## Your objective
In the entries, find all lines that hold the word "RDEN" and copy them.

*** Opening of Data section ***

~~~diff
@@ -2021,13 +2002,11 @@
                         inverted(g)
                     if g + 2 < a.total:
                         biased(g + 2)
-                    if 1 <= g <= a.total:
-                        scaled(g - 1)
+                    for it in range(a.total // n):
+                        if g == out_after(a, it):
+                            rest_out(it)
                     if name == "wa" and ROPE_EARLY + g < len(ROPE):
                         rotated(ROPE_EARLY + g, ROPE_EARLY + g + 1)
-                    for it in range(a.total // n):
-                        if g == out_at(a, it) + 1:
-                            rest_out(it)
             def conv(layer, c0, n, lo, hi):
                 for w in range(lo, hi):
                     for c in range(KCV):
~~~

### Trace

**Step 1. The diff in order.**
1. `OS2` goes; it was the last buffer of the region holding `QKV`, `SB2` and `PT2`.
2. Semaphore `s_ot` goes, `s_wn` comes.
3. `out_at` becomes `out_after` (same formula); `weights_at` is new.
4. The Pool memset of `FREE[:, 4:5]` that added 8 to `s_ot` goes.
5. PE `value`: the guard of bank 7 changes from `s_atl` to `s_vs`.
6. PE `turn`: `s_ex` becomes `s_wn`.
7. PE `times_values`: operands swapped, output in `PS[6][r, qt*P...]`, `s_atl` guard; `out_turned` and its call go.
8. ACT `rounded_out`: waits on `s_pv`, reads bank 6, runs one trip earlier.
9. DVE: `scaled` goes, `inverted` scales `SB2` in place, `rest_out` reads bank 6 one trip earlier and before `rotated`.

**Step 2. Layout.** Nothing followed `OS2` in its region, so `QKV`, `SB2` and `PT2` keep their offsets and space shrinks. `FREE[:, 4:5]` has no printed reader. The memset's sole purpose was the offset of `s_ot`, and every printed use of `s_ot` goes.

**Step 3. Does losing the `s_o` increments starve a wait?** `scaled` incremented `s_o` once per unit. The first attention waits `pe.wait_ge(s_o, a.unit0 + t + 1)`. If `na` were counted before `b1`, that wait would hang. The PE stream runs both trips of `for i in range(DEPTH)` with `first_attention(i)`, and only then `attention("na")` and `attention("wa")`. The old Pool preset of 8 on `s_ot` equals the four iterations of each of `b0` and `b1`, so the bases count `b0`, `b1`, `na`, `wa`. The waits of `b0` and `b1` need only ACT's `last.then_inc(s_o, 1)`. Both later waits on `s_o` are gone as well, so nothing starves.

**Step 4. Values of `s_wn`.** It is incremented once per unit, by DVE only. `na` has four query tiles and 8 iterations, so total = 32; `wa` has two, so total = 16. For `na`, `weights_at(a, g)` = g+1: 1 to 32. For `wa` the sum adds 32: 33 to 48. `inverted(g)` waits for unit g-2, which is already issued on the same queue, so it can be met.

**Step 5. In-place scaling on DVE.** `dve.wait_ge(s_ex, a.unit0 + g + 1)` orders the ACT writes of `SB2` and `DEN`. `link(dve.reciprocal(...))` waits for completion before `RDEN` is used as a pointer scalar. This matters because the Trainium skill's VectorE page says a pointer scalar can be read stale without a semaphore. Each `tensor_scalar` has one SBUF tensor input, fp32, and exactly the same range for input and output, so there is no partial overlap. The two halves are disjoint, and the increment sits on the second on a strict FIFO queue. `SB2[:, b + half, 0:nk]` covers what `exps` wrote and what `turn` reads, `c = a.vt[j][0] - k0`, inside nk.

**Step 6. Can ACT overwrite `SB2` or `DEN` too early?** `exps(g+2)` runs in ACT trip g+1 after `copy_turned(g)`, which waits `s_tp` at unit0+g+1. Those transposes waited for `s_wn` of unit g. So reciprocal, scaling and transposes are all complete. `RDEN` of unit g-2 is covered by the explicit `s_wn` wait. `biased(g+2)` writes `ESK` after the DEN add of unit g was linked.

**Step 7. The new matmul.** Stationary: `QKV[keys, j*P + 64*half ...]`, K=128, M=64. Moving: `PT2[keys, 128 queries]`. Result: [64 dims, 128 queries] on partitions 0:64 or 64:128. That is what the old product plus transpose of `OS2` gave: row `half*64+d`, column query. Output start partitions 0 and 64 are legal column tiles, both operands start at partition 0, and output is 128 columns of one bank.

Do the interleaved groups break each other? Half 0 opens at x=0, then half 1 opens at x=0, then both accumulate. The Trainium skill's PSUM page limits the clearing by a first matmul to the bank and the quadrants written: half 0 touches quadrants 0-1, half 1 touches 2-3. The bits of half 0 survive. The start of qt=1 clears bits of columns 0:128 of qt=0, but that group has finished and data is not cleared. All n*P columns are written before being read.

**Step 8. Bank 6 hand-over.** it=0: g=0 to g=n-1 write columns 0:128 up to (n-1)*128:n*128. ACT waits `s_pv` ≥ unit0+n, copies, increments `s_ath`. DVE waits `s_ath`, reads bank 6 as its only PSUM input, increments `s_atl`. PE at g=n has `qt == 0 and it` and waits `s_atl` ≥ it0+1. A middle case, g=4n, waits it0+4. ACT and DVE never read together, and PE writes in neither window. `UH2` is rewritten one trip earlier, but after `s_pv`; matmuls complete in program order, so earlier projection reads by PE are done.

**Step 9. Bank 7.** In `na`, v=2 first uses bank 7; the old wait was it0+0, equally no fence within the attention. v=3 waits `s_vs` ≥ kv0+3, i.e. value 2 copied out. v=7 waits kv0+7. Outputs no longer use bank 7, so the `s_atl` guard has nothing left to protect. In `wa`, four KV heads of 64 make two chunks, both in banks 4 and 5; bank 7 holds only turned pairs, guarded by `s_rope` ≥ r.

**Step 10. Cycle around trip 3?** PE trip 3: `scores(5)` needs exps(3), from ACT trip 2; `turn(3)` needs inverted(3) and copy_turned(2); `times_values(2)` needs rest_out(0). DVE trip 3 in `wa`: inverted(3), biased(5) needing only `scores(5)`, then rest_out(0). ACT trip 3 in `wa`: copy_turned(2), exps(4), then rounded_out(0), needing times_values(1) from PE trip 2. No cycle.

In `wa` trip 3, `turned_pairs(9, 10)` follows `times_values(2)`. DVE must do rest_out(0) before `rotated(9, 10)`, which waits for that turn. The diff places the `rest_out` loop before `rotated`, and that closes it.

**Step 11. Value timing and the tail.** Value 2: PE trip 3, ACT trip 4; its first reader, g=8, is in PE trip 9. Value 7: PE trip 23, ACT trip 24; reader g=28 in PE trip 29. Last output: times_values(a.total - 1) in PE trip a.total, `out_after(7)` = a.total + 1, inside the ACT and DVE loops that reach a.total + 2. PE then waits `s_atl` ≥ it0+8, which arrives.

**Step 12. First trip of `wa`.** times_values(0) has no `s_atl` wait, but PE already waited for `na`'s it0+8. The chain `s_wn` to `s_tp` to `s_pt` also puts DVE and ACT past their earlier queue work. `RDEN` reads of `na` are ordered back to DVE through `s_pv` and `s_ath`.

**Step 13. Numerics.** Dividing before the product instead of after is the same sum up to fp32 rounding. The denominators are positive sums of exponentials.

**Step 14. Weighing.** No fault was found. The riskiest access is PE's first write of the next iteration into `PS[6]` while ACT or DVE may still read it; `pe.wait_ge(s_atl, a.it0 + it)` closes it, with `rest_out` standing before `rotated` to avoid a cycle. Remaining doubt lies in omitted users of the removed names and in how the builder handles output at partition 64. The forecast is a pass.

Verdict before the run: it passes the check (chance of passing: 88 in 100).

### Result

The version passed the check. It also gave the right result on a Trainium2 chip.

*** Close of Data section ***

## Result
**Step 5. In-place scaling on DVE.** `dve.wait_ge(s_ex, a.unit0 + g + 1)` orders the ACT writes of `SB2` and `DEN`. `link(dve.reciprocal(...))` waits for completion before `RDEN` is used as a pointer scalar. This matters because the Trainium skill's VectorE page says a pointer scalar can be read stale without a semaphore. Each `tensor_scalar` has one SBUF tensor input, fp32, and exactly the same range for input and output, so there is no partial overlap. The two halves are disjoint, and the increment sits on the second on a strict FIFO queue. `SB2[:, b + half, 0:nk]` covers what `exps` wrote and what `turn` reads, `c = a.vt[j][0] - k0`, inside nk.
**Step 6. Can ACT overwrite `SB2` or `DEN` too early?** `exps(g+2)` runs in ACT trip g+1 after `copy_turned(g)`, which waits `s_tp` at unit0+g+1. Those transposes waited for `s_wn` of unit g. So reciprocal, scaling and transposes are all complete. `RDEN` of unit g-2 is covered by the explicit `s_wn` wait. `biased(g+2)` writes `ESK` after the DEN add of unit g was linked.
**Step 12. First trip of `wa`.** times_values(0) has no `s_atl` wait, but PE already waited for `na`'s it0+8. The chain `s_wn` to `s_tp` to `s_pt` also puts DVE and ACT past their earlier queue work. `RDEN` reads of `na` are ordered back to DVE through `s_pv` and `s_ath`.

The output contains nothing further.